▶ [Input]

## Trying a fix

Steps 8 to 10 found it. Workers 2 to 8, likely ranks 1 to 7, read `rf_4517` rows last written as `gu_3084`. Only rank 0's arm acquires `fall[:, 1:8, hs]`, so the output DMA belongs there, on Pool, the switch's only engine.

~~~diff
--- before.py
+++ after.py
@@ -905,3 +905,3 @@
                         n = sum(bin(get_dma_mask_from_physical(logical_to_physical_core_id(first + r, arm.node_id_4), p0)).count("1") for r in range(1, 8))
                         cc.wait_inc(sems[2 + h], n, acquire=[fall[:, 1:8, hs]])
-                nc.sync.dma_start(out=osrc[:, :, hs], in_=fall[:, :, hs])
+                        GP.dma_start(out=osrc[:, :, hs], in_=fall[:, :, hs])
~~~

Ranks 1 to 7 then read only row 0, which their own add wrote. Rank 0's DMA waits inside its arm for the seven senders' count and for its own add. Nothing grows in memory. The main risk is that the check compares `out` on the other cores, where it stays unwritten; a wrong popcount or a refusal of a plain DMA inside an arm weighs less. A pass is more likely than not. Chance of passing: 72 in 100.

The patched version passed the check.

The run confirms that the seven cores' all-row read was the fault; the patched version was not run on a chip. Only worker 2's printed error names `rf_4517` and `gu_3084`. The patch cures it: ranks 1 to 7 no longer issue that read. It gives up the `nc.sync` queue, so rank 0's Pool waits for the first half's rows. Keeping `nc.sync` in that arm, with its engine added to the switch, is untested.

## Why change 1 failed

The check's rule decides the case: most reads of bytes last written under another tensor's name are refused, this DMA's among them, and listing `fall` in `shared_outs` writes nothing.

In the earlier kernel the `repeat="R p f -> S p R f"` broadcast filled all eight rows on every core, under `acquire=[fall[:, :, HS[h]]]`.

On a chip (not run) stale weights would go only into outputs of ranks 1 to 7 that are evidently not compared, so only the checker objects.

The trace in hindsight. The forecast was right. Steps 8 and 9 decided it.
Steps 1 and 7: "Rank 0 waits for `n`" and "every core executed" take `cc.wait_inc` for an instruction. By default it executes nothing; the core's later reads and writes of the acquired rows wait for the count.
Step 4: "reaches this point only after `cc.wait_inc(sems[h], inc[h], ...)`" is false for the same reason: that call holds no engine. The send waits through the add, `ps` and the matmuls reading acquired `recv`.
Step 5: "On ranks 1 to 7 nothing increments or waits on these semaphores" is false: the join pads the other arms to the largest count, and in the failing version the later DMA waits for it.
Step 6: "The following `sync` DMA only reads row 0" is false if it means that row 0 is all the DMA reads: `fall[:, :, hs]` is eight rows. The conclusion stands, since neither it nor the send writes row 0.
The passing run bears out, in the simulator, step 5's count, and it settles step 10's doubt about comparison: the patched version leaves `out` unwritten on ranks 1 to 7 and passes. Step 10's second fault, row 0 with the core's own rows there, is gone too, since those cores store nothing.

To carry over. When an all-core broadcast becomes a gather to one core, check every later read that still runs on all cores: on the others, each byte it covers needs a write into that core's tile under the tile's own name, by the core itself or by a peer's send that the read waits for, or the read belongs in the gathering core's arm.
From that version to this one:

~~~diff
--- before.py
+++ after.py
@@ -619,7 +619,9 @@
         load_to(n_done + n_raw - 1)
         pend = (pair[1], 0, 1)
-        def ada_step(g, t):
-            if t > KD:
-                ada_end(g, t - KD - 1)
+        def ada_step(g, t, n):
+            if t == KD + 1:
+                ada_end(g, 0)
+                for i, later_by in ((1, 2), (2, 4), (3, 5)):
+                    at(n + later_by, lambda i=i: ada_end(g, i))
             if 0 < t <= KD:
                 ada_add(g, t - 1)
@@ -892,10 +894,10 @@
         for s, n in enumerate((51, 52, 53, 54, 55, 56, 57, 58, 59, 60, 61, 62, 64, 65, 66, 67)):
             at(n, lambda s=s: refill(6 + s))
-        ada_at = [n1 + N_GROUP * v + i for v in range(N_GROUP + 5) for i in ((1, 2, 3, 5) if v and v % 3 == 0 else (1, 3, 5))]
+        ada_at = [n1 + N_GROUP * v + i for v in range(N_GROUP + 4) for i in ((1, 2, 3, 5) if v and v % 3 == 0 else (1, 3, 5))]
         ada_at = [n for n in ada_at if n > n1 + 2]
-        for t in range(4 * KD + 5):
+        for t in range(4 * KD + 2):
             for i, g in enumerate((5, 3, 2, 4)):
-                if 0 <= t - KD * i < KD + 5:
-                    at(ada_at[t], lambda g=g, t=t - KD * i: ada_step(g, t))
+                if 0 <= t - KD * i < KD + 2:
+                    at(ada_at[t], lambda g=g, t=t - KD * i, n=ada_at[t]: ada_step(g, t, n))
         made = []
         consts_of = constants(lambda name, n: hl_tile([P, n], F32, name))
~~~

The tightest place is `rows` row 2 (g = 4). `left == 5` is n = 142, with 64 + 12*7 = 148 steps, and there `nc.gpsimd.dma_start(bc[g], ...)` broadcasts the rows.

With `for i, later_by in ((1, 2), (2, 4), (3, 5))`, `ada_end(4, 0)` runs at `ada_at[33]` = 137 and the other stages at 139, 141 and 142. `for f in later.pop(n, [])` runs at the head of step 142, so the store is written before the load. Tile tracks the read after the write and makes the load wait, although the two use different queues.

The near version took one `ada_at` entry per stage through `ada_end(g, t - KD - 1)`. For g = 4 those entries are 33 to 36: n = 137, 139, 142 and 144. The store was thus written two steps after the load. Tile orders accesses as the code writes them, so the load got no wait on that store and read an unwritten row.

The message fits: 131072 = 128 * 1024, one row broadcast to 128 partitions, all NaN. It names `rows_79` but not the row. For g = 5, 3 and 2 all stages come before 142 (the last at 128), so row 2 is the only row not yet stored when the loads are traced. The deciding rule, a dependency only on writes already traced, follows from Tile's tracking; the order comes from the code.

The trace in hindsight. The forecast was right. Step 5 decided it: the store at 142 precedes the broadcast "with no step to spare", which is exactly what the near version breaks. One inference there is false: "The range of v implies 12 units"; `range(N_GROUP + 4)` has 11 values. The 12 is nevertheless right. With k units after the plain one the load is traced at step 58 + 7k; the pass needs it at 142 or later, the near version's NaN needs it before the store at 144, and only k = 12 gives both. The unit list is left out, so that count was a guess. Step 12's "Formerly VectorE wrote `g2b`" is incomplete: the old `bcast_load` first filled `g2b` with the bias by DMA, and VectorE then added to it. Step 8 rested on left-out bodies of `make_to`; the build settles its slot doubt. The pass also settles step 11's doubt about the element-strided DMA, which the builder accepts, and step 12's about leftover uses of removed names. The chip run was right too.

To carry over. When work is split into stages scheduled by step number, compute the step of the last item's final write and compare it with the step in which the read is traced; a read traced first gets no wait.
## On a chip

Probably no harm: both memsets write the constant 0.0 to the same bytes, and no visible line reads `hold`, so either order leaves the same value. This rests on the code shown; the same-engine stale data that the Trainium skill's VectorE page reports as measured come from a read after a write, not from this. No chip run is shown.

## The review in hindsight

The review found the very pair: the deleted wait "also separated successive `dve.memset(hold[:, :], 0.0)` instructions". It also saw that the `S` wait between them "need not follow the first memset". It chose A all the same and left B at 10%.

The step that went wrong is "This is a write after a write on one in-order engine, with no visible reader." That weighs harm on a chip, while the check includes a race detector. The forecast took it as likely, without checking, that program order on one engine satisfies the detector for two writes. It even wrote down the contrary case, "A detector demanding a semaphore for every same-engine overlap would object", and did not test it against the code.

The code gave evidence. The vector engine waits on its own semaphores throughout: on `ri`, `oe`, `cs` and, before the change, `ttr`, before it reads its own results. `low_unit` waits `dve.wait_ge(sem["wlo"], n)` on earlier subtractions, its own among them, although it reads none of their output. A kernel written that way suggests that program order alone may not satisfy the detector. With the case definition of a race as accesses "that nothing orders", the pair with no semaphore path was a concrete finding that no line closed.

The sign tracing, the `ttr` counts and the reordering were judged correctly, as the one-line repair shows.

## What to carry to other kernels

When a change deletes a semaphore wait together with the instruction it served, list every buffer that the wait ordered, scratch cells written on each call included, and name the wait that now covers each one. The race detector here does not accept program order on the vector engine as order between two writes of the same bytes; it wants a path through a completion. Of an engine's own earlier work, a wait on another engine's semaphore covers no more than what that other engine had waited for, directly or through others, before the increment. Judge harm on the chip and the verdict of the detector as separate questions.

▶ [Task prompt] Return each line from the material that includes the string "review".

▶ [Your response]
## The review in hindsight
The review found the very pair: the deleted wait "also separated successive `dve.memset(hold[:, :], 0.0)` instructions". It also saw that the `S` wait between them "need not follow the first memset". It chose A all the same and left B at 10%.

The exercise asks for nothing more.